Source data
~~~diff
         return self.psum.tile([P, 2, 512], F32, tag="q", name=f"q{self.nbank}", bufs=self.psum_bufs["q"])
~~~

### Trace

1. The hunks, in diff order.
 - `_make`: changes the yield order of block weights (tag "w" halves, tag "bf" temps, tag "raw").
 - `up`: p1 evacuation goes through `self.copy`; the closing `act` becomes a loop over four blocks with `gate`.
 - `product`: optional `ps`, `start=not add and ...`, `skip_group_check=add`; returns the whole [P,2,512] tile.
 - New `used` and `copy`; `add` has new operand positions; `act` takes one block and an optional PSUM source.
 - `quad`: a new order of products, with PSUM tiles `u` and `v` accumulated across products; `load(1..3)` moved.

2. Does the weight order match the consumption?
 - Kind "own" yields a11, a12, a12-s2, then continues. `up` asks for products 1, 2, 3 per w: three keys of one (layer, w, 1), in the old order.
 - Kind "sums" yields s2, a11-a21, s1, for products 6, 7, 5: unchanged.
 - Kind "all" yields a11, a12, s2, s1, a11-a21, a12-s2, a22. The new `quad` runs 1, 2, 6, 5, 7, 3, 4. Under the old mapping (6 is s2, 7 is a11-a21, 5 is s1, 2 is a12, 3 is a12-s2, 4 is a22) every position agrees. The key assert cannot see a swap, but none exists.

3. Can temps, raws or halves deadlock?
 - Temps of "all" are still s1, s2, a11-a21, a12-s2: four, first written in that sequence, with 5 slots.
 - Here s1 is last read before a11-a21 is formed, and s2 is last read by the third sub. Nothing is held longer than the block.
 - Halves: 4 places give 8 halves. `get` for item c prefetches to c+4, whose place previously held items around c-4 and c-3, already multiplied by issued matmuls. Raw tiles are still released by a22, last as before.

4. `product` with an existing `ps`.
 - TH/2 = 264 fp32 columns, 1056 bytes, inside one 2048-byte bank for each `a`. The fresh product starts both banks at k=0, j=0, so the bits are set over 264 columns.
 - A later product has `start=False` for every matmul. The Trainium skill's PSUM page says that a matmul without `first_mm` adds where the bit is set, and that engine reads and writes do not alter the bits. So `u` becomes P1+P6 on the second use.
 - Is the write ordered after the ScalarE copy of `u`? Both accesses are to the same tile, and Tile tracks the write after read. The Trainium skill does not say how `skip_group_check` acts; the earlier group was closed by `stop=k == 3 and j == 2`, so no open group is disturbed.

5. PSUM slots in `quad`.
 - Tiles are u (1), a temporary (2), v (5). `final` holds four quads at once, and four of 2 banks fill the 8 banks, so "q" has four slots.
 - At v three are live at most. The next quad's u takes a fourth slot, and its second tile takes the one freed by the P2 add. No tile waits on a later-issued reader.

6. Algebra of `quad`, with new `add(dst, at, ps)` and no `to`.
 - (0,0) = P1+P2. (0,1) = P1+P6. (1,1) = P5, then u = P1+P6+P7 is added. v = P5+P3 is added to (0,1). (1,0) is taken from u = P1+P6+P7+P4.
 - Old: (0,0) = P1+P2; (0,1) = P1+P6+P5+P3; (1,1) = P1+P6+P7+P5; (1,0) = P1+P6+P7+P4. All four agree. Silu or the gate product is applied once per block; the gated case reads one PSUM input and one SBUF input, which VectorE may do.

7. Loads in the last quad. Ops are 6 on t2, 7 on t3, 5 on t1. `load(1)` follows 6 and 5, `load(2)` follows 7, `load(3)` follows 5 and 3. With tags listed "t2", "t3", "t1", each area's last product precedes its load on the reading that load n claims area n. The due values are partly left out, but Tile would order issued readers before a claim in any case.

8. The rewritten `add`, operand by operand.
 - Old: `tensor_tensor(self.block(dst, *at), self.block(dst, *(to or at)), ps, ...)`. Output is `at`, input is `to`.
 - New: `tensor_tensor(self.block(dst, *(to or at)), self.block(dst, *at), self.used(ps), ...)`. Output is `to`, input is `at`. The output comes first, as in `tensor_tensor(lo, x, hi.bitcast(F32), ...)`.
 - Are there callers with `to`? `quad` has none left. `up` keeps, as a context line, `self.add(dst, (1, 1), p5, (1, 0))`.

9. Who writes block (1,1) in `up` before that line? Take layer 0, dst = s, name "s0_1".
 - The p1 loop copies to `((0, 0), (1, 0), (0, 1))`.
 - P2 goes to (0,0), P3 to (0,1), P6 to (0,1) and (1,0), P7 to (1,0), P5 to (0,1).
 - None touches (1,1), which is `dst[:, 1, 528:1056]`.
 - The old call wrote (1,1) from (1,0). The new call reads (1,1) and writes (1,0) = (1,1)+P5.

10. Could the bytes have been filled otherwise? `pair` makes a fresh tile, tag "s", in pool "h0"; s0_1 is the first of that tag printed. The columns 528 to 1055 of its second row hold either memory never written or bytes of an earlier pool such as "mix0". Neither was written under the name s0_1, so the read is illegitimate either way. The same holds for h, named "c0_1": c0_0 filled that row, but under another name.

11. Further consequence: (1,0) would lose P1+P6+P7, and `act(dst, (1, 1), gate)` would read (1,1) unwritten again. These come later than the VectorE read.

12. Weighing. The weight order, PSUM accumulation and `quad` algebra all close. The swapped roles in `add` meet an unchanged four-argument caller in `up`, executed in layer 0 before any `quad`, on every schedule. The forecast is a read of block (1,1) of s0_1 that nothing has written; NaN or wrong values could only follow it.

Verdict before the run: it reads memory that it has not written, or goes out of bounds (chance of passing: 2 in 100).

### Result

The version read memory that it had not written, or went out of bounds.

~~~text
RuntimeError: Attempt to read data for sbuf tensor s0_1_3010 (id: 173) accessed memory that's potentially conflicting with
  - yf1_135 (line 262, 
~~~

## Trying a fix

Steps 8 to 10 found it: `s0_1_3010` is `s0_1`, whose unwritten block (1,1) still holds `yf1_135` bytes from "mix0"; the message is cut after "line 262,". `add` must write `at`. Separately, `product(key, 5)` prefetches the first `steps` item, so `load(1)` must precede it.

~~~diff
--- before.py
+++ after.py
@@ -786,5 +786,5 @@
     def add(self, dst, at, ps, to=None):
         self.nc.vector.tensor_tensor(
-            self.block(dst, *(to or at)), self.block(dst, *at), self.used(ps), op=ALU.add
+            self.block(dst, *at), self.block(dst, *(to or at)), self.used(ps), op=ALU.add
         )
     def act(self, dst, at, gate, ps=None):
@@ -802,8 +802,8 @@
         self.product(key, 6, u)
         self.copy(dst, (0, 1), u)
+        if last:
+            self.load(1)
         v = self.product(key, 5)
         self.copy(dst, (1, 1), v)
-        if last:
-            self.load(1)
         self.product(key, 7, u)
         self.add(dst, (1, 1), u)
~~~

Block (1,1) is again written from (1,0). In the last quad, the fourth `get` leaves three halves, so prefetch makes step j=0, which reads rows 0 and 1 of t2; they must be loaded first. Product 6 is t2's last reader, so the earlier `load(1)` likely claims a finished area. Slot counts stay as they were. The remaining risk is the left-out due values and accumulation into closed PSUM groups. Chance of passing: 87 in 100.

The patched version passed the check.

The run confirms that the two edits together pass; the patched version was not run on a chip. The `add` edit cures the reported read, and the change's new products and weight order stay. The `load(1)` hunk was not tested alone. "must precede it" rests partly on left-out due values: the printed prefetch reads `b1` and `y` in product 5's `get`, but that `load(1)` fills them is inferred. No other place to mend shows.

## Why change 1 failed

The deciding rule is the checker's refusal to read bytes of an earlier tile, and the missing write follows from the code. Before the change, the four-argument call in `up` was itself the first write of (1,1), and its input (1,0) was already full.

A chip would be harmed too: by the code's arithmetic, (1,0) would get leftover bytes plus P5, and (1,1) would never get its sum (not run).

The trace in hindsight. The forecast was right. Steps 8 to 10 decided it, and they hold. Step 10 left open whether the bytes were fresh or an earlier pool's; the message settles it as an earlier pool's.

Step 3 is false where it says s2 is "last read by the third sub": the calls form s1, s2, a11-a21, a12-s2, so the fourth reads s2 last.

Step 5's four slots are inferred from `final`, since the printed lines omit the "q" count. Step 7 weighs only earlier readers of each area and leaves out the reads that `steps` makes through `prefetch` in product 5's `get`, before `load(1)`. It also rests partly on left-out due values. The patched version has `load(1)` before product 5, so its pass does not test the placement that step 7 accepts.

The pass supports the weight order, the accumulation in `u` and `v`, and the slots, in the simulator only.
==
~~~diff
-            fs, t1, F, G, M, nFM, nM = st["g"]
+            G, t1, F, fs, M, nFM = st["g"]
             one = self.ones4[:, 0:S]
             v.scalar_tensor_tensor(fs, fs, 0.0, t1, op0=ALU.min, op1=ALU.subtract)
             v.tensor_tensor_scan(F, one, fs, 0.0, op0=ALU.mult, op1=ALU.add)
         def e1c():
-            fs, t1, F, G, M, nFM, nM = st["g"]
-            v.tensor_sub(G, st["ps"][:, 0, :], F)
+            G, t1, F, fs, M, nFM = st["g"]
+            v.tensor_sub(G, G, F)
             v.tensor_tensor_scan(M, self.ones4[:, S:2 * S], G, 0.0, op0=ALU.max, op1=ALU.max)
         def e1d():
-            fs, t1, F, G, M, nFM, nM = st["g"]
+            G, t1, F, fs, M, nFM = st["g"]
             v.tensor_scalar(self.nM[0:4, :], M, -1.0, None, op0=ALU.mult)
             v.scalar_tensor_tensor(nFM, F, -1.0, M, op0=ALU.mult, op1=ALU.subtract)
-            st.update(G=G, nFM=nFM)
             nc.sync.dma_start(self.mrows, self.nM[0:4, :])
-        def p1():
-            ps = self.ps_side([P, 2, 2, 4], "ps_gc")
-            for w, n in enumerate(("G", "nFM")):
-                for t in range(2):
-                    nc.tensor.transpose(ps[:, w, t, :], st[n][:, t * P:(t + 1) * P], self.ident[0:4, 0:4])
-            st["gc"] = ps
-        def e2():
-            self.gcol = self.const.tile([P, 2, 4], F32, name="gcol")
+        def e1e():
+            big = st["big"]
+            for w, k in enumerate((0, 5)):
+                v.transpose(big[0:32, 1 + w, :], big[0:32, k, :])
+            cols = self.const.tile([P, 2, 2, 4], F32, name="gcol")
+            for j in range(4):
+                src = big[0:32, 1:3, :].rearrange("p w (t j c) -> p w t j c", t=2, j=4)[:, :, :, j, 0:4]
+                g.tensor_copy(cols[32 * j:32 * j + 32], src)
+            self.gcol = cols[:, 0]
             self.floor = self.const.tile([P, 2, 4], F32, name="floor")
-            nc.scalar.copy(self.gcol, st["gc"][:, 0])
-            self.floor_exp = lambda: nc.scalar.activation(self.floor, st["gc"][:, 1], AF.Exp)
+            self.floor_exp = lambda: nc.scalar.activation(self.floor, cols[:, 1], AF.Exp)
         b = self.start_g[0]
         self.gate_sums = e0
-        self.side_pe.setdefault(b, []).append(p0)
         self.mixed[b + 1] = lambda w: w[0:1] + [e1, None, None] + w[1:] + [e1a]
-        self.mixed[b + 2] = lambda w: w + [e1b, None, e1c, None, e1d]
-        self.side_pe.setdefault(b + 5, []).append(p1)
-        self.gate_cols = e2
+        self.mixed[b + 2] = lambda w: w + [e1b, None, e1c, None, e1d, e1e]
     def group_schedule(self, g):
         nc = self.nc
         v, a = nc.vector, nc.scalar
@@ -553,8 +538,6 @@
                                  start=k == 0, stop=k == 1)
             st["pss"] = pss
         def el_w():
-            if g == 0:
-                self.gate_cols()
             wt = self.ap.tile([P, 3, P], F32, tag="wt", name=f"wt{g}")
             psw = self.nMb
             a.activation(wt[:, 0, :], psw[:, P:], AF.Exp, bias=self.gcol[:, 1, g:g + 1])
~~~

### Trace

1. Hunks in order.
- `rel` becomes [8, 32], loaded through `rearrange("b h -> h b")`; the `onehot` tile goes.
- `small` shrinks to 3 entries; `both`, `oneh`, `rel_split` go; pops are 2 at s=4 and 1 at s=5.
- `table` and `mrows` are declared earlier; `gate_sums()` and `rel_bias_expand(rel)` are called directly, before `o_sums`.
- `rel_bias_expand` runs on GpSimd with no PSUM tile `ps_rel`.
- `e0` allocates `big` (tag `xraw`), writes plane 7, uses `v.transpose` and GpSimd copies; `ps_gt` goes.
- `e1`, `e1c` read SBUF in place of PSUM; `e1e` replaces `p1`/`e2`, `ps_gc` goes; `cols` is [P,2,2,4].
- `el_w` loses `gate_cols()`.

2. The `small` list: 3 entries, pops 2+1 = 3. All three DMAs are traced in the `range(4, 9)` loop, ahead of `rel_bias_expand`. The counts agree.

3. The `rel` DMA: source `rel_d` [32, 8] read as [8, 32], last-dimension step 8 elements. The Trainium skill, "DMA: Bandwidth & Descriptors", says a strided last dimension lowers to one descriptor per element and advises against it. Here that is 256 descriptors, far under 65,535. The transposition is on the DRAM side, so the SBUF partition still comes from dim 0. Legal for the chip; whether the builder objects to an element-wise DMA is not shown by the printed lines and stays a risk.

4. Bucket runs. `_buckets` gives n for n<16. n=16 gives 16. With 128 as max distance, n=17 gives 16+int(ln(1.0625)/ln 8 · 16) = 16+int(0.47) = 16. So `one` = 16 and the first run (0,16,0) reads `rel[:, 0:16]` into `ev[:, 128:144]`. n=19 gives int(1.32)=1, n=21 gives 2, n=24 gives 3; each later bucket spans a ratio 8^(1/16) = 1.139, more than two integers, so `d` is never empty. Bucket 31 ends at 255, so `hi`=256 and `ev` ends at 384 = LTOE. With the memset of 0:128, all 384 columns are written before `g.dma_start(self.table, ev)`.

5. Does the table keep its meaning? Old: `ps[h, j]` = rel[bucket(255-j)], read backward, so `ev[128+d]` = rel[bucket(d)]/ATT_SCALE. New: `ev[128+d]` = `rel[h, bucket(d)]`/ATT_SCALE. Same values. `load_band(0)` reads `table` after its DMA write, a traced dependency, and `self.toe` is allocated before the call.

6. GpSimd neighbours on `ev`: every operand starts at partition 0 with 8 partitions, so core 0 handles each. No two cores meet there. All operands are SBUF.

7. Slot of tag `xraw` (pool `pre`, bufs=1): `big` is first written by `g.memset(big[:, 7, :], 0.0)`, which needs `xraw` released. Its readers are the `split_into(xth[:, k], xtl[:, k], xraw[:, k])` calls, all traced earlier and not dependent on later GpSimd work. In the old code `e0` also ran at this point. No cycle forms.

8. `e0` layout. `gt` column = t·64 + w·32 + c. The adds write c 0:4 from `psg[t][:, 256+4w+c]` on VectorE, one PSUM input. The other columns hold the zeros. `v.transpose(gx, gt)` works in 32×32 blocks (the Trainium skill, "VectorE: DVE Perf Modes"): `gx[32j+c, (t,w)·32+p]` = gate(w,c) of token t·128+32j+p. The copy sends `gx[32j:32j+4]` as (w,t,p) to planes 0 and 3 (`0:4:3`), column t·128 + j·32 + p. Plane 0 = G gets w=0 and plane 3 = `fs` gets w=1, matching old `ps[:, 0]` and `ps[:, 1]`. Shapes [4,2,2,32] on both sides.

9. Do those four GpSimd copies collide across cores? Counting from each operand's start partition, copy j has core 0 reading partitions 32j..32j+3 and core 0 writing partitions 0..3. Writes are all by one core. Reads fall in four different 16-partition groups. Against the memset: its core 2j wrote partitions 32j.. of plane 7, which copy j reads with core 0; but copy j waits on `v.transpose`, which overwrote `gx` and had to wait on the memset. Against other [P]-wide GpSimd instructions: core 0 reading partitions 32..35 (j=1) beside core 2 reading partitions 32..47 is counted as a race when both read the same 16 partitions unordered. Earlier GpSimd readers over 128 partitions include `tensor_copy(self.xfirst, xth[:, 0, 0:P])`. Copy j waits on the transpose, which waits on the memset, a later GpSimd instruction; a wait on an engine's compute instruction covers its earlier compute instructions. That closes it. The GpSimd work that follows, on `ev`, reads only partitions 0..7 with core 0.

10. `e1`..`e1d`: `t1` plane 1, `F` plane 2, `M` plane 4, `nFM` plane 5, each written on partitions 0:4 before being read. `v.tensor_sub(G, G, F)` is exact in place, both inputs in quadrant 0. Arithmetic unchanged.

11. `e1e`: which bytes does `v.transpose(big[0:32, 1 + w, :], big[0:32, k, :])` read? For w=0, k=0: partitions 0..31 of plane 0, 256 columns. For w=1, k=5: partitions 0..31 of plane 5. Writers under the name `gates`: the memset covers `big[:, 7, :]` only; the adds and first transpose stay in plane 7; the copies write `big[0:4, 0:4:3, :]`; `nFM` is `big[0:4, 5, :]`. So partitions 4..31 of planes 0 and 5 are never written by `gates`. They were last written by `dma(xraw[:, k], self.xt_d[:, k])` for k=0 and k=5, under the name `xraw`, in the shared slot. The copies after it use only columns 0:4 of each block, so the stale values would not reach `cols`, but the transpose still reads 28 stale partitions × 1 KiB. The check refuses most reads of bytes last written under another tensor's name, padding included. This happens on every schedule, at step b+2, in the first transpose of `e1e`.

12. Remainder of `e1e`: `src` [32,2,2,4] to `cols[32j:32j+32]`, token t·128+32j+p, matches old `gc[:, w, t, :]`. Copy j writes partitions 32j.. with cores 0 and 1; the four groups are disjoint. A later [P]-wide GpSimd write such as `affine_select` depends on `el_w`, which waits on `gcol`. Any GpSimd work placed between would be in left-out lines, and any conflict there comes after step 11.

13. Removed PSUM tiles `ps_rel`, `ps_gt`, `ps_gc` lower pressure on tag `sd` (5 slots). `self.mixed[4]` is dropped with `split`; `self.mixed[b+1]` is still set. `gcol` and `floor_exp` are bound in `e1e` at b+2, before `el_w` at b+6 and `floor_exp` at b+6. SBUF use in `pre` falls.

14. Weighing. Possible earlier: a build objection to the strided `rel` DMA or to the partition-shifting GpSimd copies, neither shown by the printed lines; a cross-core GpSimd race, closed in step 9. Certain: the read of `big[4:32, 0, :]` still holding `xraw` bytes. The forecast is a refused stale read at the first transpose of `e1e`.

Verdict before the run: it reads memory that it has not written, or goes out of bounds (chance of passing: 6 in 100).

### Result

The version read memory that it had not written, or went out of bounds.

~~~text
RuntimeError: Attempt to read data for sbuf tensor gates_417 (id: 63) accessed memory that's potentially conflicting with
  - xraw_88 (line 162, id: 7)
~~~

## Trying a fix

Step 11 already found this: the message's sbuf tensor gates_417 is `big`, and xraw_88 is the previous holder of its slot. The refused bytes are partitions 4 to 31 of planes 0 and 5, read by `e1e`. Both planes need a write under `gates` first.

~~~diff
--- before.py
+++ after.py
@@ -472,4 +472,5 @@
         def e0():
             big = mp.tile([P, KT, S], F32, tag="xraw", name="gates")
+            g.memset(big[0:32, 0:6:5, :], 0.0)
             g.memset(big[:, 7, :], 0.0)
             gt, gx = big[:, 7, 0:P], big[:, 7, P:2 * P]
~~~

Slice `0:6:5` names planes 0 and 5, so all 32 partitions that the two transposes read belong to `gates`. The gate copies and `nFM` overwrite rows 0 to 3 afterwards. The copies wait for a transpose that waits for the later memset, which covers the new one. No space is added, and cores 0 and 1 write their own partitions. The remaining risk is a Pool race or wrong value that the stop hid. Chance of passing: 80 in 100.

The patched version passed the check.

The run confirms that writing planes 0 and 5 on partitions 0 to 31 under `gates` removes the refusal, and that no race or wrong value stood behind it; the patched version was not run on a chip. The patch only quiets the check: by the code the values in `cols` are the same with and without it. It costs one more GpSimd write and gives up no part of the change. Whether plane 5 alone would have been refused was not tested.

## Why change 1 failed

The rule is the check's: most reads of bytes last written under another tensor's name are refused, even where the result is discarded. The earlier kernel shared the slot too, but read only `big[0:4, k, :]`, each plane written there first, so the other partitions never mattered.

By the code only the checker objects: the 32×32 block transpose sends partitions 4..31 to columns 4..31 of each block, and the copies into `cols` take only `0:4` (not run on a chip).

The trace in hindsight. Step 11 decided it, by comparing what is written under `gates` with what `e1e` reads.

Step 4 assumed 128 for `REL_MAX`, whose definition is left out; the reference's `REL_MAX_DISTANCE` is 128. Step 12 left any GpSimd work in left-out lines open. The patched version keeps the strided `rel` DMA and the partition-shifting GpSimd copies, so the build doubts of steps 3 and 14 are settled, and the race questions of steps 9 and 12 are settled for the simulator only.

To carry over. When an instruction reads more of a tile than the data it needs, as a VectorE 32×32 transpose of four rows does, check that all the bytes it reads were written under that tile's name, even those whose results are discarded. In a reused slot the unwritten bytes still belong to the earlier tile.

Your objective -
Above are the entries. Copy exactly the part that opens with the line containing "[8, 32], loaded" and closes with the line containing "are declared earlier;", and no more.

Written response -
- `rel` becomes [8, 32], loaded through `rearrange("b h -> h b")`; the `onehot` tile goes.
- `small` shrinks to 3 entries; `both`, `oneh`, `rel_split` go; pops are 2 at s=4 and 1 at s=5.
- `table` and `mrows` are declared earlier; `gate_sums()` and `rel_bias_expand(rel)` are called directly, before `o_sums`.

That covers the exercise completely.